Find the line containing "0.9987 to 1.0021)." in the entries below. Restate it and each line after it, word for word, up to and including the line containing "The strongest counterargument was".

[Records from a dataset]
· · · · ·

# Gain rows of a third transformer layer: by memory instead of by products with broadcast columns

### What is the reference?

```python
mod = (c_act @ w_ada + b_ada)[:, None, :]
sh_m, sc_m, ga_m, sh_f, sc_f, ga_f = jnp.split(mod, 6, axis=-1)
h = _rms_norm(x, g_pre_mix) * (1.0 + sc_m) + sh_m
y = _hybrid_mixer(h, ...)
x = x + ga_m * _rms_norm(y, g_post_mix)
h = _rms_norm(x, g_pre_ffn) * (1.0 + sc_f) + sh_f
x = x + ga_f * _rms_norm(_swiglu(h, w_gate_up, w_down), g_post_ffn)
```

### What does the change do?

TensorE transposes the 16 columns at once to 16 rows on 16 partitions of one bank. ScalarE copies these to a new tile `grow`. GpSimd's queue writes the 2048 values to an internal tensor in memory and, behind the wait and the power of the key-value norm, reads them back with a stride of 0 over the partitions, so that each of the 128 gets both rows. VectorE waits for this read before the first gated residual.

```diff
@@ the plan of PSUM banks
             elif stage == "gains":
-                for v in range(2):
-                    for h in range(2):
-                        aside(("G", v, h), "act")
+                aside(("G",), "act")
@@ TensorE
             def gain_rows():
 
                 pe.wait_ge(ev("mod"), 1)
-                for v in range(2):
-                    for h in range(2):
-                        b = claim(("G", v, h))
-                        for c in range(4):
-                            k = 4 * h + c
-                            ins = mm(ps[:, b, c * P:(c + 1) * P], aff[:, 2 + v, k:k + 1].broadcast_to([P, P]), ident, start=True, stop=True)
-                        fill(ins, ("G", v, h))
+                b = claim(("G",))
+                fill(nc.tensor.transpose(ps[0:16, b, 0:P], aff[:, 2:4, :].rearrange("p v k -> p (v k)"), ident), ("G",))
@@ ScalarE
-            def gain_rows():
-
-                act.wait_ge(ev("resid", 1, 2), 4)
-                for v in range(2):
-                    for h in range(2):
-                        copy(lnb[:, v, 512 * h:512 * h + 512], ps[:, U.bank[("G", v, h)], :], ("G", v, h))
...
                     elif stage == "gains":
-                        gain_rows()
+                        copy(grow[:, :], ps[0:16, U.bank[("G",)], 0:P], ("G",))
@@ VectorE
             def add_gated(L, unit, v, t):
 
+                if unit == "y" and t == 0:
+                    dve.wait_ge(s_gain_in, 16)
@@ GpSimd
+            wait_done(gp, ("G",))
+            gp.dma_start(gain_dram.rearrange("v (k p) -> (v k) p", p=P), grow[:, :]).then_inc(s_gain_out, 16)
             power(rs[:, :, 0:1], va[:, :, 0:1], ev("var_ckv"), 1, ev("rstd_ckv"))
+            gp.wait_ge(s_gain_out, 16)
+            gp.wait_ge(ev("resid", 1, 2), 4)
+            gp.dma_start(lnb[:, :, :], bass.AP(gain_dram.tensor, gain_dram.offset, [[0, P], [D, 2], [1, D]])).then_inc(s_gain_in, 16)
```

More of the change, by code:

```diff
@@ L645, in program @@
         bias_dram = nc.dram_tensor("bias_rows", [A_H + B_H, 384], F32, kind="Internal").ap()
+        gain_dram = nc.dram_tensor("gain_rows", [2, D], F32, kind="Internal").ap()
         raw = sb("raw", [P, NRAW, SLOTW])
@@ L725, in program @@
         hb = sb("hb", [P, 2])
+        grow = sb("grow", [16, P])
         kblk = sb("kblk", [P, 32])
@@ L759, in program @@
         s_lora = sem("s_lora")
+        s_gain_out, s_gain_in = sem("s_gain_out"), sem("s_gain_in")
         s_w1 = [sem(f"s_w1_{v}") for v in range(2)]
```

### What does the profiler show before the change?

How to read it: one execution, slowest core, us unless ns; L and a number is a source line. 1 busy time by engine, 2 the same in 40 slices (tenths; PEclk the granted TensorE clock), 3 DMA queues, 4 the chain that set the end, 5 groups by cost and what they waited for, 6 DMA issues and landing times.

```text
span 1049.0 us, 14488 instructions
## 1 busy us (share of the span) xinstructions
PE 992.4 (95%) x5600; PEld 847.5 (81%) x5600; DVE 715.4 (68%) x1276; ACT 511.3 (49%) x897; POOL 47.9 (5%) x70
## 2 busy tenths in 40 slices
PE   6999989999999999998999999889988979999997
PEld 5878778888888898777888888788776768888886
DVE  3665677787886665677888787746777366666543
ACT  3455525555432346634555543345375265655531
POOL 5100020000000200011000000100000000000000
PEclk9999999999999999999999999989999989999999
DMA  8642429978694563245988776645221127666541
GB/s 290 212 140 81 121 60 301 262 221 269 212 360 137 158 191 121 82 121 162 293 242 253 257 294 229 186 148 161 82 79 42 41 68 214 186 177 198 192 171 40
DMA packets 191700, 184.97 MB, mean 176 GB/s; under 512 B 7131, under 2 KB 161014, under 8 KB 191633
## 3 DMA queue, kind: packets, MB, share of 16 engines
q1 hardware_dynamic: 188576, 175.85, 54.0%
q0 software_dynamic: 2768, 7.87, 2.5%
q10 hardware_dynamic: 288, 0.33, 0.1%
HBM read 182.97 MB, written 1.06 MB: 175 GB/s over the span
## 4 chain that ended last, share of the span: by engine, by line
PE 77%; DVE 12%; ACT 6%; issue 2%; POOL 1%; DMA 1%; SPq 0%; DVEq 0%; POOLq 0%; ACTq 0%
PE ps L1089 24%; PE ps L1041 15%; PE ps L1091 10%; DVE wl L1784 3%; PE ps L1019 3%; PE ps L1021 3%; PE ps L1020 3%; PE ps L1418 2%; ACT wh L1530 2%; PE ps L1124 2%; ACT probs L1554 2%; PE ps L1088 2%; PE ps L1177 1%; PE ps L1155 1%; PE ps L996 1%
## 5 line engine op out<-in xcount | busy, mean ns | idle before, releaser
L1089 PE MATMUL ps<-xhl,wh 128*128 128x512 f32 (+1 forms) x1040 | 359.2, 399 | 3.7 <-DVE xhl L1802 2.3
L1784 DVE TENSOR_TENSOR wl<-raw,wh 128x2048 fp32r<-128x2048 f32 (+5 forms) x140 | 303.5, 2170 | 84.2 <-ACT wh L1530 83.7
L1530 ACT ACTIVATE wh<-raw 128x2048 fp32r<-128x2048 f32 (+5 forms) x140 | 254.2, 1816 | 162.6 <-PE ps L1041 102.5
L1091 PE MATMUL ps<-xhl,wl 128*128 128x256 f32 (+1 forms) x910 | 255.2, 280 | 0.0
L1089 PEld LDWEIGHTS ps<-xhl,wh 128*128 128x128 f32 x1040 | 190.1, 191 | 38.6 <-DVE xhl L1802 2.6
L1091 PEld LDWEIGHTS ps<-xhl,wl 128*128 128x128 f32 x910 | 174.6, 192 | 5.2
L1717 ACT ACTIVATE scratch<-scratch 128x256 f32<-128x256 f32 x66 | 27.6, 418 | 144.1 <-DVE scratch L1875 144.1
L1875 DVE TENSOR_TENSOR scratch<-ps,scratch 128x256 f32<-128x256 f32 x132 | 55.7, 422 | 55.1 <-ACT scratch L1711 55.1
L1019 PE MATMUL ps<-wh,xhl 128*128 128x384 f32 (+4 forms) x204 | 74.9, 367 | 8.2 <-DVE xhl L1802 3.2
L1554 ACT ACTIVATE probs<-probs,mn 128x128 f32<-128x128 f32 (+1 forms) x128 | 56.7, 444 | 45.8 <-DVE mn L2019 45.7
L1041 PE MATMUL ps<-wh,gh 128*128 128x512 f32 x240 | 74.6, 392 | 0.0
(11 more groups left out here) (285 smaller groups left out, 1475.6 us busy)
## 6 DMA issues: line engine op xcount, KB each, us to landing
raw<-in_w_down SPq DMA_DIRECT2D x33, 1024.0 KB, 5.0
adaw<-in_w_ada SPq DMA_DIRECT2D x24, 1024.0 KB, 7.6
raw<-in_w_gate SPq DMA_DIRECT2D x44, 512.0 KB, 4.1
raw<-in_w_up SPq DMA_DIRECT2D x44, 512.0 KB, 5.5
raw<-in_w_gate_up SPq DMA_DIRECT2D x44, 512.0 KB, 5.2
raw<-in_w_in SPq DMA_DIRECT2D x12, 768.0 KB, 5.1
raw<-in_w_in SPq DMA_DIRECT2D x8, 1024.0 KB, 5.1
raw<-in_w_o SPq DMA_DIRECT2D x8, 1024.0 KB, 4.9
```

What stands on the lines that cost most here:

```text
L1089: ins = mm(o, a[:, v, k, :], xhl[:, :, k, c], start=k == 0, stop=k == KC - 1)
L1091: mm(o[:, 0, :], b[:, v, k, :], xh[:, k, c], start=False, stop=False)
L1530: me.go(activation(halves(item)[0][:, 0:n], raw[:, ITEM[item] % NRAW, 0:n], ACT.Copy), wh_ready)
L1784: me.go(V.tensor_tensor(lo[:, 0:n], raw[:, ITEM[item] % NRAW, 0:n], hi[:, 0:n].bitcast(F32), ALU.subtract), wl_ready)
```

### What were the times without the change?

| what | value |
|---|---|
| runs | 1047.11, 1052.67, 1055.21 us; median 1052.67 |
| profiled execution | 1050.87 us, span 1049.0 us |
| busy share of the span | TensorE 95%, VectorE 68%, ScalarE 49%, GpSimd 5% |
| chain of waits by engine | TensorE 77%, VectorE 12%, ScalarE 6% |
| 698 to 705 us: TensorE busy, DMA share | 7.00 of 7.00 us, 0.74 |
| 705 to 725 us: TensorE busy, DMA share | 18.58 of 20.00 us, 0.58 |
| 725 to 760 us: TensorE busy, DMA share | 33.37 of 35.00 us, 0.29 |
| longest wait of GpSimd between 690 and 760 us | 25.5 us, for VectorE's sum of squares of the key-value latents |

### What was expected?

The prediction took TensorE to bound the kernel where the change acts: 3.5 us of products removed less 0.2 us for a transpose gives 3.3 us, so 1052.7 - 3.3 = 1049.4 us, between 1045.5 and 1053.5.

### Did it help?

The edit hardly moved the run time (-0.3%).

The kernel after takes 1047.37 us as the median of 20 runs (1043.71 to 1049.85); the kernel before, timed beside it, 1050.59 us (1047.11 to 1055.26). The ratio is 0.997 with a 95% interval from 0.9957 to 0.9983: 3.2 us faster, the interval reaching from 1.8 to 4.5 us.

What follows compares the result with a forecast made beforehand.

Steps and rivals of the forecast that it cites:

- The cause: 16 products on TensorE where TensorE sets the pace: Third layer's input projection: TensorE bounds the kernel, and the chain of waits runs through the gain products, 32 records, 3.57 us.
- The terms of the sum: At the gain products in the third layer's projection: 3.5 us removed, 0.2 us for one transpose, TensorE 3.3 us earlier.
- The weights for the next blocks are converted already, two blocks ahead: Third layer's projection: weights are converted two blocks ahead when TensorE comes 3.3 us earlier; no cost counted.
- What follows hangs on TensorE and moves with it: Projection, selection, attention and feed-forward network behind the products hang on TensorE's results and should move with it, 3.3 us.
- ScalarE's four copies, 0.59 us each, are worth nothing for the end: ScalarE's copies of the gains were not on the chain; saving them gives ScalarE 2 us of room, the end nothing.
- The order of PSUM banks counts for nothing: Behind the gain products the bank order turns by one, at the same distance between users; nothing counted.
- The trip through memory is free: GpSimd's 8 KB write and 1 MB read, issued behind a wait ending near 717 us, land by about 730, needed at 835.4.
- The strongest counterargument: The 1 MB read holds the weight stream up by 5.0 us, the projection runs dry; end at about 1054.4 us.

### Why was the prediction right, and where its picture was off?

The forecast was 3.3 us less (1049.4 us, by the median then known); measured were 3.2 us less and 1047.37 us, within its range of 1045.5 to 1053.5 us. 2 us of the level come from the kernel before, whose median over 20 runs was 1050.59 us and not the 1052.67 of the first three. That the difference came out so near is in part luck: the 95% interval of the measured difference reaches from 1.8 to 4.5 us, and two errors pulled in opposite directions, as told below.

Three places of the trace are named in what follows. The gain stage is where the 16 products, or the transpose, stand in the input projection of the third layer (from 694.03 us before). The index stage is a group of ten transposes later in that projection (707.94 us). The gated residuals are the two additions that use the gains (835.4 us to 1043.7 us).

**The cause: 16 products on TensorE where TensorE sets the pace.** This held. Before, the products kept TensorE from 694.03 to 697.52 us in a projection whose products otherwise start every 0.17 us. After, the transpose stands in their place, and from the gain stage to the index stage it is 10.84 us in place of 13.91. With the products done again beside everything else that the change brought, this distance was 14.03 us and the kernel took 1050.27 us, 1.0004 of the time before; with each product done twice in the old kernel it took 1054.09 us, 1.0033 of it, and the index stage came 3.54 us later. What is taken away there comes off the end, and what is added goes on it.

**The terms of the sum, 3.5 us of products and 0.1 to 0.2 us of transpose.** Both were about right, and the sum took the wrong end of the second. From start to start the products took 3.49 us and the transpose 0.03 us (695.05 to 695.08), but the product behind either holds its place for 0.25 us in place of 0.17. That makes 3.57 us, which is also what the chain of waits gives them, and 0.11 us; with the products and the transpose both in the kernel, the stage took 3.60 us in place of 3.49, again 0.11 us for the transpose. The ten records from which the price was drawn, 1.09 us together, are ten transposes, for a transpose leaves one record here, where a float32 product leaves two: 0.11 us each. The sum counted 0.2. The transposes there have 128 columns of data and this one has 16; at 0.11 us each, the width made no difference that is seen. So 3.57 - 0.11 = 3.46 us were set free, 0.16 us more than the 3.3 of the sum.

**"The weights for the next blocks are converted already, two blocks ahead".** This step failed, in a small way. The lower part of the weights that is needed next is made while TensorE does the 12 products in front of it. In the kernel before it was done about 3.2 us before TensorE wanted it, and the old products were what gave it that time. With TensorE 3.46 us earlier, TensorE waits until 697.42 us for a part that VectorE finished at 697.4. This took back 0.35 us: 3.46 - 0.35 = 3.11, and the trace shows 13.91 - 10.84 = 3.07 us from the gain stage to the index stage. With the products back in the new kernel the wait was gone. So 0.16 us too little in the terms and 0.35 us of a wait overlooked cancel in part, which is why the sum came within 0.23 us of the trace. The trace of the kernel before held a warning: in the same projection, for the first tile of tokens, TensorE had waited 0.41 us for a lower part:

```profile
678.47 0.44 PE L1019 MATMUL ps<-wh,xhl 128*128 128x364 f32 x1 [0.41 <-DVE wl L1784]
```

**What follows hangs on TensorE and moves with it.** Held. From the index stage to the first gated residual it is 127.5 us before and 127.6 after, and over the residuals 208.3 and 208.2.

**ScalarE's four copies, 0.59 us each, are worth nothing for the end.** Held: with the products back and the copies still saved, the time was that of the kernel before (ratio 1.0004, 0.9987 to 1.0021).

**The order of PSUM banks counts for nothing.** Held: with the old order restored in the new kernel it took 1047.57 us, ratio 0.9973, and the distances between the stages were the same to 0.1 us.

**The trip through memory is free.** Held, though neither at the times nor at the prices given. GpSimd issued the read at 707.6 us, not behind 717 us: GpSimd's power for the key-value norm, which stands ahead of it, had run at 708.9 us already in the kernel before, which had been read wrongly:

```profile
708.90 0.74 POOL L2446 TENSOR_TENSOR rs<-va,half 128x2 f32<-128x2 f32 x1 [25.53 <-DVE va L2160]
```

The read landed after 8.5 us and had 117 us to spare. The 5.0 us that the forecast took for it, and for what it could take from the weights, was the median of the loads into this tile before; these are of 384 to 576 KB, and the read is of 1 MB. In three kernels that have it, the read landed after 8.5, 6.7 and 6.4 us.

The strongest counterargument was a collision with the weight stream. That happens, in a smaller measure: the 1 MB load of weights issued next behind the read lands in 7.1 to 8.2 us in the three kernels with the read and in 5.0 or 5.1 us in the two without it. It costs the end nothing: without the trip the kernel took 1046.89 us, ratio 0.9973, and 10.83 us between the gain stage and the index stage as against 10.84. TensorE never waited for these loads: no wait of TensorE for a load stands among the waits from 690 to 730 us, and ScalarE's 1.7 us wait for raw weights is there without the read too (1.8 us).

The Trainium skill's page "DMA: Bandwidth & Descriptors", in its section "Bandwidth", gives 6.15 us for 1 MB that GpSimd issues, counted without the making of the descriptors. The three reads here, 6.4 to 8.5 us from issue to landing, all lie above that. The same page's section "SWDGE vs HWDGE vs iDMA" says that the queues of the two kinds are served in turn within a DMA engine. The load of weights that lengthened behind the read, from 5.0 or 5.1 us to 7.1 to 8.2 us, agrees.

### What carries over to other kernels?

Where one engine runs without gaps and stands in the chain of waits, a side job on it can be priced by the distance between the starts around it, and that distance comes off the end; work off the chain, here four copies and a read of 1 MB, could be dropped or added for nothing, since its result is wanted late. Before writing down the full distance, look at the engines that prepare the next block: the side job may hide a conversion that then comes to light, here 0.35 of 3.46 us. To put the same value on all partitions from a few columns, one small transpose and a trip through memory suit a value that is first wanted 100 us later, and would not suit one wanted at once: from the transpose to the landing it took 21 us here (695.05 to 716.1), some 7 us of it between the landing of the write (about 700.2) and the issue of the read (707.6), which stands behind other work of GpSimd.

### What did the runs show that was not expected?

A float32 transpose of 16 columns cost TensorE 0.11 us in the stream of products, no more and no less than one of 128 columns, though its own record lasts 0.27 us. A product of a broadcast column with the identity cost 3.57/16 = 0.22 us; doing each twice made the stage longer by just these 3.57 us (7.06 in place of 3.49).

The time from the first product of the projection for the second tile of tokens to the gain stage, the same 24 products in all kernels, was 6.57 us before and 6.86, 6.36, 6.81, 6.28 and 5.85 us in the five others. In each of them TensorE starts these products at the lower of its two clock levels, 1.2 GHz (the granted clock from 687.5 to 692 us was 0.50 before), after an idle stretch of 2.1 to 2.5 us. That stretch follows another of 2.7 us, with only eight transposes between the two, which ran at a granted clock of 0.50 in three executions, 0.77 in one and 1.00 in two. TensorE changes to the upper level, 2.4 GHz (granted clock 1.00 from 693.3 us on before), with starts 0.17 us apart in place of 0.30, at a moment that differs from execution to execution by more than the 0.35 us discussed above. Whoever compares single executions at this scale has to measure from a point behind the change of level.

· · · · ·

ANSWER SECTION
**ScalarE's four copies, 0.59 us each, are worth nothing for the end.** Held: with the products back and the copies still saved, the time was that of the kernel before (ratio 1.0004, 0.9987 to 1.0021).

**The order of PSUM banks counts for nothing.** Held: with the old order restored in the new kernel it took 1047.57 us, ratio 0.9973, and the distances between the stages were the same to 0.1 us.

**The trip through memory is free.** Held, though neither at the times nor at the prices given. GpSimd issued the read at 707.6 us, not behind 717 us: GpSimd's power for the key-value norm, which stands ahead of it, had run at 708.9 us already in the kernel before, which had been read wrongly:

```profile
708.90 0.74 POOL L2446 TENSOR_TENSOR rs<-va,half 128x2 f32<-128x2 f32 x1 [25.53 <-DVE va L2160]
```

The read landed after 8.5 us and had 117 us to spare. The 5.0 us that the forecast took for it, and for what it could take from the weights, was the median of the loads into this tile before; these are of 384 to 576 KB, and the read is of 1 MB. In three kernels that have it, the read landed after 8.5, 6.7 and 6.4 us.

The strongest counterargument was a collision with the weight stream. That happens, in a smaller measure: the 1 MB load of weights issued next behind the read lands in 7.1 to 8.2 us in the three kernels with the read and in 5.0 or 5.1 us in the two without it. It costs the end nothing: without the trip the kernel took 1046.89 us, ratio 0.9973, and 10.83 us between the gain stage and the index stage as against 10.84. TensorE never waited for these loads: no wait of TensorE for a load stands among the waits from 690 to 730 us, and ScalarE's 1.7 us wait for raw weights is there without the read too (1.8 us).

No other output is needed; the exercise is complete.